(Stored items from a collection)
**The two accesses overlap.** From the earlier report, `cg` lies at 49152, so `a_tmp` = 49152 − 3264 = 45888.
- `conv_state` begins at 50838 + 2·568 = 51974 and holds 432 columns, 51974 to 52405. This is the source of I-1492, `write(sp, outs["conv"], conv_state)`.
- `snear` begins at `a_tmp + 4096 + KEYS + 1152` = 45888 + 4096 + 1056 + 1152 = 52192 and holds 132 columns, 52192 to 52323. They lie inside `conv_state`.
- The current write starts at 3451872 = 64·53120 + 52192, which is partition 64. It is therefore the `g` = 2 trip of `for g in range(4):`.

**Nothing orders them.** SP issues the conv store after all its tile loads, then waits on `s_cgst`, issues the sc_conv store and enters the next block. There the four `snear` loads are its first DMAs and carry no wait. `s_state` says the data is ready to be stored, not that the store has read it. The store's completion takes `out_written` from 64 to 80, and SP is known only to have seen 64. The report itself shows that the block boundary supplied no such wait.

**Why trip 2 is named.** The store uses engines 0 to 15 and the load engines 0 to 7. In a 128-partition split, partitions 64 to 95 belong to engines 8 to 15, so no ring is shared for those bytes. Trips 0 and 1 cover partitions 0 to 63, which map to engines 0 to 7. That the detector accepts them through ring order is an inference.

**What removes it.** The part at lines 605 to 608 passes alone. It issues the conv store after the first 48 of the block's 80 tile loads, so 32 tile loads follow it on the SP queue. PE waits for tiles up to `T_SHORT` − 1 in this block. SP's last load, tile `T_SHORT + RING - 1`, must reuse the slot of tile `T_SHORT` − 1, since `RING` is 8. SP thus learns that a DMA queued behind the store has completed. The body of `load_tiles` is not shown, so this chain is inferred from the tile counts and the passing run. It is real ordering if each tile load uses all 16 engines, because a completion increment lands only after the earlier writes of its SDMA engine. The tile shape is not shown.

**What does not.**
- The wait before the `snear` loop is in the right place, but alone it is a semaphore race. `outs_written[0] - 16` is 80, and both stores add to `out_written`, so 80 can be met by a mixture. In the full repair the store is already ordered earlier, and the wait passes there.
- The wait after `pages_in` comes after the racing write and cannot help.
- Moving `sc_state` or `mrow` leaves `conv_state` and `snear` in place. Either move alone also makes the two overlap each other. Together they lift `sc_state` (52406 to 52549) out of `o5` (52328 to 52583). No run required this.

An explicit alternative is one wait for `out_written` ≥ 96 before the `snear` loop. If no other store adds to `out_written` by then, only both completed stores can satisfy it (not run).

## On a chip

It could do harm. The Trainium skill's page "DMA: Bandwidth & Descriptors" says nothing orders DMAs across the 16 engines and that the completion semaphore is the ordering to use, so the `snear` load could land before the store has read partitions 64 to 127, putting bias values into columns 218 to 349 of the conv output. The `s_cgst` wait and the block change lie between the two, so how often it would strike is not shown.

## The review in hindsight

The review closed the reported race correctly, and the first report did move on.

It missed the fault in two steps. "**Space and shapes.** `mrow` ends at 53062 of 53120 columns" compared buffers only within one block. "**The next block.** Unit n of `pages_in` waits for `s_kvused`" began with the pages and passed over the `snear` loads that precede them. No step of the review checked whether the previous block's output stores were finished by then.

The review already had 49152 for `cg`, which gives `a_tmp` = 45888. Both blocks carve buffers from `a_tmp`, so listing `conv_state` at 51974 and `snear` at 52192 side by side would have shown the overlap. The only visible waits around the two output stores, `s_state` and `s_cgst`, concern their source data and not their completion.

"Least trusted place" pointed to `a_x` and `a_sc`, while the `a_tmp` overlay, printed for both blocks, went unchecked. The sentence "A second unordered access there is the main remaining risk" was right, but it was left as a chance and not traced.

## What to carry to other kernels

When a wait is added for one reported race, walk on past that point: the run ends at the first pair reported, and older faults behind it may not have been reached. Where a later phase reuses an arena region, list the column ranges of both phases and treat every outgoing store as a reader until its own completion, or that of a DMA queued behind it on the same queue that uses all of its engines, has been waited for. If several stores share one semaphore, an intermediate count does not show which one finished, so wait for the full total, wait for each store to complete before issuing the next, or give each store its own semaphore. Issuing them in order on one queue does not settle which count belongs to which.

WHAT IS NEEDED: Print the line containing "The review already", then every line after it through the last line of the records, each exactly as written; nothing else belongs in the answer.

RESULT BELOW:
The review already had 49152 for `cg`, which gives `a_tmp` = 45888. Both blocks carve buffers from `a_tmp`, so listing `conv_state` at 51974 and `snear` at 52192 side by side would have shown the overlap. The only visible waits around the two output stores, `s_state` and `s_cgst`, concern their source data and not their completion.

"Least trusted place" pointed to `a_x` and `a_sc`, while the `a_tmp` overlay, printed for both blocks, went unchecked. The sentence "A second unordered access there is the main remaining risk" was right, but it was left as a chance and not traced.

## What to carry to other kernels

When a wait is added for one reported race, walk on past that point: the run ends at the first pair reported, and older faults behind it may not have been reached. Where a later phase reuses an arena region, list the column ranges of both phases and treat every outgoing store as a reader until its own completion, or that of a DMA queued behind it on the same queue that uses all of its engines, has been waited for. If several stores share one semaphore, an intermediate count does not show which one finished, so wait for the full total, wait for each store to complete before issuing the next, or give each store its own semaphore. Issuing them in order on one queue does not settle which count belongs to which.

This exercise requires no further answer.